Your objective: Using "used" as the search string, find the matching lines below and copy them.

Items from a data source
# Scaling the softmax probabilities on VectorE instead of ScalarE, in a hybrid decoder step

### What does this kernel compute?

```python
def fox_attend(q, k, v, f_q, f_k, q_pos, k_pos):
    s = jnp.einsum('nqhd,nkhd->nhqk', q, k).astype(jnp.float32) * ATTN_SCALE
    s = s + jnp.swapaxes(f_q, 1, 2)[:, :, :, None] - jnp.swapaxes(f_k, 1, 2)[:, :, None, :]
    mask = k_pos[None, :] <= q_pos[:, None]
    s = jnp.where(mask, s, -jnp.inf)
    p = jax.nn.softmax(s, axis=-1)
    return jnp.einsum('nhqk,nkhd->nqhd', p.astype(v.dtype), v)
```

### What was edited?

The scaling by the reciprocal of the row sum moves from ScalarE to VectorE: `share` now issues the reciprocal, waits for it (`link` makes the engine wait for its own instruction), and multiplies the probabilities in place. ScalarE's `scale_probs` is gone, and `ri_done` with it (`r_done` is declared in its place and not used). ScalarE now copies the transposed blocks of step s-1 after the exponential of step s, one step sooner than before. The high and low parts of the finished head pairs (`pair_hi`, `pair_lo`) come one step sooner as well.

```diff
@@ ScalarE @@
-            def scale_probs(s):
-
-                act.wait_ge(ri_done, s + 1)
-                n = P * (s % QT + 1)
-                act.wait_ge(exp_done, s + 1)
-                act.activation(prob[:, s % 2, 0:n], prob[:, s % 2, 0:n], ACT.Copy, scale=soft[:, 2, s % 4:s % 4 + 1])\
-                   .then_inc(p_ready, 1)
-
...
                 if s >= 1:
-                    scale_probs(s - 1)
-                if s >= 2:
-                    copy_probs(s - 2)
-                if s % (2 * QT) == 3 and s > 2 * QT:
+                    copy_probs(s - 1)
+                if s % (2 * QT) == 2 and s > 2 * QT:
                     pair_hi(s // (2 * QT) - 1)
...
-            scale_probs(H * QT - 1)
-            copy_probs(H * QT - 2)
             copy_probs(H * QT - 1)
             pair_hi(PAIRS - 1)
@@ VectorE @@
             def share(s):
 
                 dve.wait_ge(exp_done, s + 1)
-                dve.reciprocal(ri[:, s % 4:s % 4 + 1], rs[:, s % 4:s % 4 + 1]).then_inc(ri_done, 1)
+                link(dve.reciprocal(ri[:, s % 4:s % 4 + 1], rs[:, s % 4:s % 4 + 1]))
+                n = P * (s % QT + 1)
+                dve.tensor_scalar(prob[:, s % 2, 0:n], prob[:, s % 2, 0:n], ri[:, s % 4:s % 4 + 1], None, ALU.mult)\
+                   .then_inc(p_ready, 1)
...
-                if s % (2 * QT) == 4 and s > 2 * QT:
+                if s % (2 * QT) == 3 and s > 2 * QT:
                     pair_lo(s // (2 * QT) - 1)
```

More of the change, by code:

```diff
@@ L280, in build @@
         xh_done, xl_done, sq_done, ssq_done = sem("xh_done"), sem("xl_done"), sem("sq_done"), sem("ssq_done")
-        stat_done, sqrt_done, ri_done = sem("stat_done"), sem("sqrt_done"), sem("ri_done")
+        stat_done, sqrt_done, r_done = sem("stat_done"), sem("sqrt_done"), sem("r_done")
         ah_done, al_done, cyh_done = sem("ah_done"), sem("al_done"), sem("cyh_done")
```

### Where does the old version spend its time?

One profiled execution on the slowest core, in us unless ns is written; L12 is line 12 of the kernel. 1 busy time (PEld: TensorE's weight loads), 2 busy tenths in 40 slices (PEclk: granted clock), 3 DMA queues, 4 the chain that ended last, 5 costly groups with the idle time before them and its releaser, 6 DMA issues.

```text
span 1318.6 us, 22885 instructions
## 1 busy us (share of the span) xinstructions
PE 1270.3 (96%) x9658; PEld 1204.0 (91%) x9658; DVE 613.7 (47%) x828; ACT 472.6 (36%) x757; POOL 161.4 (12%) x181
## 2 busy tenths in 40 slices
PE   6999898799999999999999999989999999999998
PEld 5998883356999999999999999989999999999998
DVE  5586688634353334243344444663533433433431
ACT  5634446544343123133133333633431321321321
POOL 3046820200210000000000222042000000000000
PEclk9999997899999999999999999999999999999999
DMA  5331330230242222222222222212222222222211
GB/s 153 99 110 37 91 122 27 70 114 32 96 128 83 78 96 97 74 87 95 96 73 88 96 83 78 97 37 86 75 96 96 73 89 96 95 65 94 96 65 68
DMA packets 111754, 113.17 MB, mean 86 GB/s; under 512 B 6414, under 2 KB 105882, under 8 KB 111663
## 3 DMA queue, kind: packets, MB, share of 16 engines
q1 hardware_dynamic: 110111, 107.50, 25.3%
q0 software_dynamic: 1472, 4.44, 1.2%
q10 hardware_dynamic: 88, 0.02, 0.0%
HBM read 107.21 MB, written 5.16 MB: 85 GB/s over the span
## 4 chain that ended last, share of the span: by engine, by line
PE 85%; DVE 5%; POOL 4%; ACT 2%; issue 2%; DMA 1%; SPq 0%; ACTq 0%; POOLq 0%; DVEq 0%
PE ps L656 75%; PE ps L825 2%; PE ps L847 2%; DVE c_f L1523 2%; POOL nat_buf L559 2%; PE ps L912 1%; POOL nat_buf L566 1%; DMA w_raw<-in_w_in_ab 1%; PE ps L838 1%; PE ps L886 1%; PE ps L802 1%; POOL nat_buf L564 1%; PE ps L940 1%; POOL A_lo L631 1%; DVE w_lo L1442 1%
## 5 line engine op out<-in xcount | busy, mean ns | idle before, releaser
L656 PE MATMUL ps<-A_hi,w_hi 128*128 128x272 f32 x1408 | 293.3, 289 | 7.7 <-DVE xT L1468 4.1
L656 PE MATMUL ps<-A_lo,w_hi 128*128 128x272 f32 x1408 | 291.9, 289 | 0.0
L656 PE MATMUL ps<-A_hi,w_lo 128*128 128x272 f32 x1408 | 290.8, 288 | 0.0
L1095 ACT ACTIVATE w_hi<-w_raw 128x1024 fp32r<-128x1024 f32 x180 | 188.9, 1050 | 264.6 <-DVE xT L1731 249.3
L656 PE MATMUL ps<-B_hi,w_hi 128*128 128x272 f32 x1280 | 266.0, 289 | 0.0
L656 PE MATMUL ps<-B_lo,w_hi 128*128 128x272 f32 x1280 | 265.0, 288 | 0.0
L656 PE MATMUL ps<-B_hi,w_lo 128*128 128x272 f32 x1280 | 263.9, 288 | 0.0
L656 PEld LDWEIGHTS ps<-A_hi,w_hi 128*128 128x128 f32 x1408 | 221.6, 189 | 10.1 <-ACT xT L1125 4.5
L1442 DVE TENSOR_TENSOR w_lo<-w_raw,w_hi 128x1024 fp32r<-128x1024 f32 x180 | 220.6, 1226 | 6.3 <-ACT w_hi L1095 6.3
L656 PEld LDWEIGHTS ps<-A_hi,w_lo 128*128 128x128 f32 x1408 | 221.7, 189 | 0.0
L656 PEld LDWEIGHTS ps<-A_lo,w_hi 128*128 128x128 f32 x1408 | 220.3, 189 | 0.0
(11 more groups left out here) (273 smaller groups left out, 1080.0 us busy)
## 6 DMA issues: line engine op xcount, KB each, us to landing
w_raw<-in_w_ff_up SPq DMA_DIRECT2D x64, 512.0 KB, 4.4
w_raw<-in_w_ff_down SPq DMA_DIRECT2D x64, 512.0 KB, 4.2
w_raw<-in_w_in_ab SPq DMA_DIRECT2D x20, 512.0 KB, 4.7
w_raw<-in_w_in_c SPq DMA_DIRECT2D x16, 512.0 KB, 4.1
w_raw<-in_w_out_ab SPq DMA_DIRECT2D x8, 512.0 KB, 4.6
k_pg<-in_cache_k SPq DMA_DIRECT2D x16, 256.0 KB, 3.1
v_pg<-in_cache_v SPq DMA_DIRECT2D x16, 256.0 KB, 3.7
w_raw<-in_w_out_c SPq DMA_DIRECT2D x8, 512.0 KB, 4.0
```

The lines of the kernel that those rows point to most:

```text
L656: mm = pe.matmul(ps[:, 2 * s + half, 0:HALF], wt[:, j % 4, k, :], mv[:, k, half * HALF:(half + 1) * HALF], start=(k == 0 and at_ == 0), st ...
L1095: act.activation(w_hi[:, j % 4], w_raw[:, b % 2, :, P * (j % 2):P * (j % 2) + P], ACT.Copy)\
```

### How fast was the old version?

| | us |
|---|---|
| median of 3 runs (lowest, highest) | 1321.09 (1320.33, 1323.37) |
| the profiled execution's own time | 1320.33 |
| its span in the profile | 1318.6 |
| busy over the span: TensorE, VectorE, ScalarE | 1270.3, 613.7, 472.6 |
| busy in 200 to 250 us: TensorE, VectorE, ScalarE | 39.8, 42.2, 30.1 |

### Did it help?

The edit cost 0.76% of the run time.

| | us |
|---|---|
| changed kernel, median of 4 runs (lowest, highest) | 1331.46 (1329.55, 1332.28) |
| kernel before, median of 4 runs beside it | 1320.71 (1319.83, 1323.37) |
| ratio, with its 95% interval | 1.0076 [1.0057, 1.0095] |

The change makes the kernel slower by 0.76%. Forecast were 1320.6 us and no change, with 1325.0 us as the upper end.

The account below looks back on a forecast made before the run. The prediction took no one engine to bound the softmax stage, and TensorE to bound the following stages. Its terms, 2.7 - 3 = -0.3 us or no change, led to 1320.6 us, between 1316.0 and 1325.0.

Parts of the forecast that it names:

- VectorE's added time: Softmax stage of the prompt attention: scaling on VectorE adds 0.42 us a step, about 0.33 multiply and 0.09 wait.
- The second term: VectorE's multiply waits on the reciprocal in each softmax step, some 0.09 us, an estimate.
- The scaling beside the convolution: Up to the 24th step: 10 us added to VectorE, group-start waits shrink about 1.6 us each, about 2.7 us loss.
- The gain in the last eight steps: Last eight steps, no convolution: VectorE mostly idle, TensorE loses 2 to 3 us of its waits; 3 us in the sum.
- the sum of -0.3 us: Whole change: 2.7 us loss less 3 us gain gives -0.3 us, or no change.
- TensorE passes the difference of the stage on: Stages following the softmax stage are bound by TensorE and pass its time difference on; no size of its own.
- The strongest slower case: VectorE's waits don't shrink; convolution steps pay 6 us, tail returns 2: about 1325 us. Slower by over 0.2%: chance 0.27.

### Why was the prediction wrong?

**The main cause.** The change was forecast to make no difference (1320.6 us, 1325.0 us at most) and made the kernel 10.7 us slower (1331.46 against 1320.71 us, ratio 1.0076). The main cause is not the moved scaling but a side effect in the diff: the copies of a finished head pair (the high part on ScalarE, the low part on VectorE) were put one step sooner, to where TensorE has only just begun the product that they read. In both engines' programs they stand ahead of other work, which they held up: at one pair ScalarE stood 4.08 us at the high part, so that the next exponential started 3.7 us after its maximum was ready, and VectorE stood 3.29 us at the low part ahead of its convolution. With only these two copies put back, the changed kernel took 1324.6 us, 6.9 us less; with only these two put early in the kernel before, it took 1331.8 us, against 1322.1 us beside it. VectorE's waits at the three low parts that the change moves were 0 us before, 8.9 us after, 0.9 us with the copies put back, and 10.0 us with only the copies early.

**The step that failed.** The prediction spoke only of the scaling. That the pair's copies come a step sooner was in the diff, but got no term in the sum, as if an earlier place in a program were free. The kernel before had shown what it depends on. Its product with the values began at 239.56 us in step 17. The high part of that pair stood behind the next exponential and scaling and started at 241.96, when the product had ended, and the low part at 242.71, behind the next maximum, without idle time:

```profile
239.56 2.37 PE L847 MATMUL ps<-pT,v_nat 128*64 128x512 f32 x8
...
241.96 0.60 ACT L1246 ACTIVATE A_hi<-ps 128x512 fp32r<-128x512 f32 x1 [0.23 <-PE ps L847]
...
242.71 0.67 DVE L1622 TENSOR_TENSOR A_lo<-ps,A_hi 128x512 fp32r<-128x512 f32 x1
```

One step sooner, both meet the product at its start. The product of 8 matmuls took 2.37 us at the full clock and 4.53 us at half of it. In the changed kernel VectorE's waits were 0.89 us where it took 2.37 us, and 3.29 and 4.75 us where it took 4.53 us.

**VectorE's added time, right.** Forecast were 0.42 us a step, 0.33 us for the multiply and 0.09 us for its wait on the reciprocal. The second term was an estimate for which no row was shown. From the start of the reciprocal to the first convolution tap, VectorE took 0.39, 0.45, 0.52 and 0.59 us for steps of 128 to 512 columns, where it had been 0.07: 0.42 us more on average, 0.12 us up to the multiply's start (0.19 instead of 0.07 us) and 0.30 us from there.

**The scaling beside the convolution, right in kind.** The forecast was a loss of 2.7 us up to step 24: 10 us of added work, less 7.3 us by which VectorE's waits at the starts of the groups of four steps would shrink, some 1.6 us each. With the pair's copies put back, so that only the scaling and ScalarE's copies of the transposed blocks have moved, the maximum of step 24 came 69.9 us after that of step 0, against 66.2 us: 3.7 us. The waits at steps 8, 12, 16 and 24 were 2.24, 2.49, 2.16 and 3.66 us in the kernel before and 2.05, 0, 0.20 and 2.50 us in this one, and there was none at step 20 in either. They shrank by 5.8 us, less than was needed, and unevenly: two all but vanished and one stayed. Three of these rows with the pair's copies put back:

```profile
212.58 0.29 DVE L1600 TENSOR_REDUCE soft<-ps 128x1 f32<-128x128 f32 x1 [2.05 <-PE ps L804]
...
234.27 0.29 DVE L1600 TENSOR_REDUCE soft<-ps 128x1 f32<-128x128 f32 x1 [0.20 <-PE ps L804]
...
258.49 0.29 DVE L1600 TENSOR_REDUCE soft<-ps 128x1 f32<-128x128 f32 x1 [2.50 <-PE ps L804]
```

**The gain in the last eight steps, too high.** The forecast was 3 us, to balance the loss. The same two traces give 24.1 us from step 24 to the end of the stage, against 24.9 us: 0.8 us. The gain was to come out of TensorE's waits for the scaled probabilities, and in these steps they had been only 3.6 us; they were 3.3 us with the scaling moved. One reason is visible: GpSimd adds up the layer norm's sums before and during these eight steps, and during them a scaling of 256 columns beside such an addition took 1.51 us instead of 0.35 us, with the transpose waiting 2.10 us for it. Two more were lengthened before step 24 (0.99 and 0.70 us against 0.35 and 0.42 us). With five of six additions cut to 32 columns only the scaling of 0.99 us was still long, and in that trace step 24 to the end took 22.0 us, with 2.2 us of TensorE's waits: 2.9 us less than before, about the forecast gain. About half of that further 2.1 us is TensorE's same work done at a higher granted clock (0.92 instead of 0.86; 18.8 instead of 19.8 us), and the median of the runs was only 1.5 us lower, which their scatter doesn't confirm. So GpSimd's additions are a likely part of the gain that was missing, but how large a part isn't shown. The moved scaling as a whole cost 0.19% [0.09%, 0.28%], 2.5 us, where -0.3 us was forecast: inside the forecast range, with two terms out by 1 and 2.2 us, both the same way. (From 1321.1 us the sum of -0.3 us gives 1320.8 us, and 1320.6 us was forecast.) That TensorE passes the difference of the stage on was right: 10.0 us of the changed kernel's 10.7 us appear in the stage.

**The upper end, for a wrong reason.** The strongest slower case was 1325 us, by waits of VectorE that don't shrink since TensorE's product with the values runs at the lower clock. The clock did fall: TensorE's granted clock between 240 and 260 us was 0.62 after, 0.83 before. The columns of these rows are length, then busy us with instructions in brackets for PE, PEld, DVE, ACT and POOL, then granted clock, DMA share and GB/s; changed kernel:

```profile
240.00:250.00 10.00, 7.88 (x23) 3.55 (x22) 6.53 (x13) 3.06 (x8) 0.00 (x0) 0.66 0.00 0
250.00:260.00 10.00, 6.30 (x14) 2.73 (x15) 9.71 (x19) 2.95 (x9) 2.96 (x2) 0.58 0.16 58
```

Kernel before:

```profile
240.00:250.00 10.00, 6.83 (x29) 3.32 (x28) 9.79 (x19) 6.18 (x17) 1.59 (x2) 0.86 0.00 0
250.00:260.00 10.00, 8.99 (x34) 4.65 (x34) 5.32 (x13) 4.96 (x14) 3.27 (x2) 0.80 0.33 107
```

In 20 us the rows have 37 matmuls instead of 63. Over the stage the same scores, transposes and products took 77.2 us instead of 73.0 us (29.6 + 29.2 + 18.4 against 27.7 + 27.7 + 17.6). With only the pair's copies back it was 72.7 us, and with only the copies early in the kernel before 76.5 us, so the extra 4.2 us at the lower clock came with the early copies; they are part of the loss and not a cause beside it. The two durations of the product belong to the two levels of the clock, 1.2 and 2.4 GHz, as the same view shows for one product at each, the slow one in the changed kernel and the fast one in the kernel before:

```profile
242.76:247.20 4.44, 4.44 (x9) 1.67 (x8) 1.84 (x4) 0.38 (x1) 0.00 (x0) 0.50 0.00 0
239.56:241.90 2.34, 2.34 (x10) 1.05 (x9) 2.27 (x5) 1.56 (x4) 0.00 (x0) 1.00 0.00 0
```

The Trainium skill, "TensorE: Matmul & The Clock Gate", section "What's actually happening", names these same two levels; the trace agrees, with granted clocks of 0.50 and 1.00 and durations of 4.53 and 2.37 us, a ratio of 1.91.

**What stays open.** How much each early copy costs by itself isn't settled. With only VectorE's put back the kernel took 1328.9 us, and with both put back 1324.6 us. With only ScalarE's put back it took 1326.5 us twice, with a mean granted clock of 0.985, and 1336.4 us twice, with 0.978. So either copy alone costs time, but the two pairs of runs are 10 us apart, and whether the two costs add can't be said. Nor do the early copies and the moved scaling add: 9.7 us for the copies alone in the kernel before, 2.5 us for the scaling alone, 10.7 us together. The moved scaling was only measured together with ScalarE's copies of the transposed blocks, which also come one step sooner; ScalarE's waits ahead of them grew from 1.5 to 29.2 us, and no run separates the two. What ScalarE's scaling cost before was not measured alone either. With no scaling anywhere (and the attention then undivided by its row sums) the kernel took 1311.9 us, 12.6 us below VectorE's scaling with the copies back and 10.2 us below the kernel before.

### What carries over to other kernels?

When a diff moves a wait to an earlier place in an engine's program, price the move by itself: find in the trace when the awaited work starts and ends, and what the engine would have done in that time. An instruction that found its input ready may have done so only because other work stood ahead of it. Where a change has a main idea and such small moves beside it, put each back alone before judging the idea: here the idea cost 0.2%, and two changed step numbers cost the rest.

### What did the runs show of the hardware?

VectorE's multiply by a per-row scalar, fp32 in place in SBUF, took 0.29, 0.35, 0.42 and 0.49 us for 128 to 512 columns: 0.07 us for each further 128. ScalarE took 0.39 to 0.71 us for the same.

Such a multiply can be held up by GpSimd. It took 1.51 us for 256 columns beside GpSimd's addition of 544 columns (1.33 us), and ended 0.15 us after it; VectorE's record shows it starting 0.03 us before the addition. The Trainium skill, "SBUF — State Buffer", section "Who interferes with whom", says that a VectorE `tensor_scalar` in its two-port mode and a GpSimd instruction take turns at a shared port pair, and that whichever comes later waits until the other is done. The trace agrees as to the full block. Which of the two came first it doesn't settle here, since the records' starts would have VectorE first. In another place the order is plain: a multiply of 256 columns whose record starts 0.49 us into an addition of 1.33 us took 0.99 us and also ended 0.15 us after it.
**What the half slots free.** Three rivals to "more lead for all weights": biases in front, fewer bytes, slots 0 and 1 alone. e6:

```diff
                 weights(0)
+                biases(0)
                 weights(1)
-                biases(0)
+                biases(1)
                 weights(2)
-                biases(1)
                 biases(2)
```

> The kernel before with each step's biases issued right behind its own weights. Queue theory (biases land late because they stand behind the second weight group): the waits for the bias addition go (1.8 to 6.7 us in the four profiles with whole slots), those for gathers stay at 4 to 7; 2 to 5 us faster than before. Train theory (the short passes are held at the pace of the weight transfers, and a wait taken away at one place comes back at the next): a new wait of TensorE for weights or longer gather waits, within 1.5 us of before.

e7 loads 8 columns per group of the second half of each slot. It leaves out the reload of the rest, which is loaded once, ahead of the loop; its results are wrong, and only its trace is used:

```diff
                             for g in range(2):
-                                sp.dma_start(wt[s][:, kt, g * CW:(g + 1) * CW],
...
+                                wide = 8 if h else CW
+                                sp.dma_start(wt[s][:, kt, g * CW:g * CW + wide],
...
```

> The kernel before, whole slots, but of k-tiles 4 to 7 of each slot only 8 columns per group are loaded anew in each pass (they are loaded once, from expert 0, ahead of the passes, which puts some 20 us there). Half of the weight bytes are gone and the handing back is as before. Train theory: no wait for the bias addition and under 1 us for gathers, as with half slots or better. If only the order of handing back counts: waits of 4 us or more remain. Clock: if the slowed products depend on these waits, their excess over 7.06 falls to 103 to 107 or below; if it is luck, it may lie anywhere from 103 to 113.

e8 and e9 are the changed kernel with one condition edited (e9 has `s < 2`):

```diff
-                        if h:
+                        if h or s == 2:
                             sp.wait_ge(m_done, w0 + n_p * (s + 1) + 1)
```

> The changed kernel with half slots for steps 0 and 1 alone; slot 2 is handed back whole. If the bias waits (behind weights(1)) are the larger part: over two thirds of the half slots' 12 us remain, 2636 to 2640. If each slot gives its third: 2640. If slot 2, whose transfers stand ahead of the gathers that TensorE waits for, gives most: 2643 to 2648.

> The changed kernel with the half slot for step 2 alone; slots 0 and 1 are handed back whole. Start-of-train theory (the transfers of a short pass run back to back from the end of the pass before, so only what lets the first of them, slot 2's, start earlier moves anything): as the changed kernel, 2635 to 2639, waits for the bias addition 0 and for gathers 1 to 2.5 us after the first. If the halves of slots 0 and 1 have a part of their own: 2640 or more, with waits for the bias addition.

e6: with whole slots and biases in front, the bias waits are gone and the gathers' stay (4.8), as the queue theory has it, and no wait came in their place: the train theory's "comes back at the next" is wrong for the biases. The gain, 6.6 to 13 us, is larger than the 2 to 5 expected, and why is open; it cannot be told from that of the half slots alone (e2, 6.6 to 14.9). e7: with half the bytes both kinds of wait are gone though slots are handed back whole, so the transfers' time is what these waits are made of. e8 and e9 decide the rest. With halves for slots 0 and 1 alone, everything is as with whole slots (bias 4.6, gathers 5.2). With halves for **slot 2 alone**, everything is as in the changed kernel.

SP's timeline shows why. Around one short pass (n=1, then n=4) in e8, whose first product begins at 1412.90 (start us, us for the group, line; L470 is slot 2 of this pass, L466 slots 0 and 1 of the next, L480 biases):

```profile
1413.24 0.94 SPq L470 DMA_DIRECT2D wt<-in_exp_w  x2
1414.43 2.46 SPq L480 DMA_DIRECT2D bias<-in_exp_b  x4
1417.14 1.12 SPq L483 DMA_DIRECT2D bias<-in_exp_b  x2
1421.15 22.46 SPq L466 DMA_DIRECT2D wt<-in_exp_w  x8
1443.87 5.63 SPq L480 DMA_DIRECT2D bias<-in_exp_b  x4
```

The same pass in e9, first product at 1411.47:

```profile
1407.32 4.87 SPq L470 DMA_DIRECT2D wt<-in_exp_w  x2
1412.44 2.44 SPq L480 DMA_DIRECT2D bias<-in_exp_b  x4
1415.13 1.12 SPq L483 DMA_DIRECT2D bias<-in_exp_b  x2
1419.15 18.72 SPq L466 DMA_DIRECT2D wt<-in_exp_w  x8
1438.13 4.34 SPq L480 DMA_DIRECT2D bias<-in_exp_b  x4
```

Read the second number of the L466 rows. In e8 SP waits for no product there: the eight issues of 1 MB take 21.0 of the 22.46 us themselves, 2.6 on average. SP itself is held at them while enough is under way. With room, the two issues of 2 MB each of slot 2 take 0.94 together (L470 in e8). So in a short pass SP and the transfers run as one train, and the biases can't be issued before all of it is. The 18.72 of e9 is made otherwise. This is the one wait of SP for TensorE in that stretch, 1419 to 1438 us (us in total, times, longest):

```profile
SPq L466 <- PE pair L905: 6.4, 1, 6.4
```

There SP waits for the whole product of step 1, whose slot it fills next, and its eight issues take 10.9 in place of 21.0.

Answer for this exercise:
The scaling by the reciprocal of the row sum moves from ScalarE to VectorE: `share` now issues the reciprocal, waits for it (`link` makes the engine wait for its own instruction), and multiplies the probabilities in place. ScalarE's `scale_probs` is gone, and `ri_done` with it (`r_done` is declared in its place and not used). ScalarE now copies the transposed blocks of step s-1 after the exponential of step s, one step sooner than before. The high and low parts of the finished head pairs (`pair_hi`, `pair_lo`) come one step sooner as well.
e7 loads 8 columns per group of the second half of each slot. It leaves out the reload of the rest, which is loaded once, ahead of the loop; its results are wrong, and only its trace is used:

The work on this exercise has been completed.